Gather every line in the records below that contains the word "under".

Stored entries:
□ □ □ □ □
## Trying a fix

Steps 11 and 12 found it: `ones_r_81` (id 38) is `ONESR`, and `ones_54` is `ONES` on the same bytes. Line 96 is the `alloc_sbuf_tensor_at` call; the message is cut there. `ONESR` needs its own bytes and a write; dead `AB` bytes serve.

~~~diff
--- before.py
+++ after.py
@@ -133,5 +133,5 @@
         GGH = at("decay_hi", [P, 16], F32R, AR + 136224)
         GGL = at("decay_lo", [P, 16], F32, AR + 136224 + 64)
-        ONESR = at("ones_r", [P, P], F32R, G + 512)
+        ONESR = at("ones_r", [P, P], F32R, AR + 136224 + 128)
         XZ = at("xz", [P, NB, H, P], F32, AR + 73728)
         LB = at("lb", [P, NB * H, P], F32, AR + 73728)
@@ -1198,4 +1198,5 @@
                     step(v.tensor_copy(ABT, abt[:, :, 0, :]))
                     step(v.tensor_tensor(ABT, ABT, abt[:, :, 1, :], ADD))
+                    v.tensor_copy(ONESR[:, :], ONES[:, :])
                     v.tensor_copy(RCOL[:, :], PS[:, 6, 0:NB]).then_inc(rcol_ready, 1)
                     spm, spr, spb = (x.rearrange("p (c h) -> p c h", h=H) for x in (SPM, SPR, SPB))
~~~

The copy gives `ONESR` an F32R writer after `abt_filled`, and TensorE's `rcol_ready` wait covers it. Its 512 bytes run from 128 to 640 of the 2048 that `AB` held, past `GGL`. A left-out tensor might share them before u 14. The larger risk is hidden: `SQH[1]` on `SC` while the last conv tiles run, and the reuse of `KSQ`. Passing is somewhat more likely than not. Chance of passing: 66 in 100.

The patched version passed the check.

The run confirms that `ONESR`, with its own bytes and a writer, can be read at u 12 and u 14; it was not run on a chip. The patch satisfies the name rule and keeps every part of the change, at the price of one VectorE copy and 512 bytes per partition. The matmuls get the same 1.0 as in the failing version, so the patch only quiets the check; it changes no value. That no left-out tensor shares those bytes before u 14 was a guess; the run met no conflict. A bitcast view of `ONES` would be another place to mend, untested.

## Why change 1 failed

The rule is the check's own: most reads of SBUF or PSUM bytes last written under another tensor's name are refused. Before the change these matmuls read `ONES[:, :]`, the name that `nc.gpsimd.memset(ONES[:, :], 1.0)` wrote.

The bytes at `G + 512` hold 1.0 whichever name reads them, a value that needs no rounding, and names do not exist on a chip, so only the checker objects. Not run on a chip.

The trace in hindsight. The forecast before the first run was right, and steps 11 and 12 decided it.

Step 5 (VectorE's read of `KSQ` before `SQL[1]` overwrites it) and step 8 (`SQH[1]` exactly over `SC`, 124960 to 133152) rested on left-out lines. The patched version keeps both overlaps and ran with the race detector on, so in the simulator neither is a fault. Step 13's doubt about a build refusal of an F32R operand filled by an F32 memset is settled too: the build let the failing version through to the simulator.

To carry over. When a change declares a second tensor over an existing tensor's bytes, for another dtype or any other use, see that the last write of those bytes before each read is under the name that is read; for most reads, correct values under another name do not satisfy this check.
□ □ □ □ □
EXERCISE SOLUTION |
The rule is the check's own: most reads of SBUF or PSUM bytes last written under another tensor's name are refused. Before the change these matmuls read `ONES[:, :]`, the name that `nc.gpsimd.memset(ONES[:, :], 1.0)` wrote.
To carry over. When a change declares a second tensor over an existing tensor's bytes, for another dtype or any other use, see that the last write of those bytes before each read is under the name that is read; for most reads, correct values under another name do not satisfy this check.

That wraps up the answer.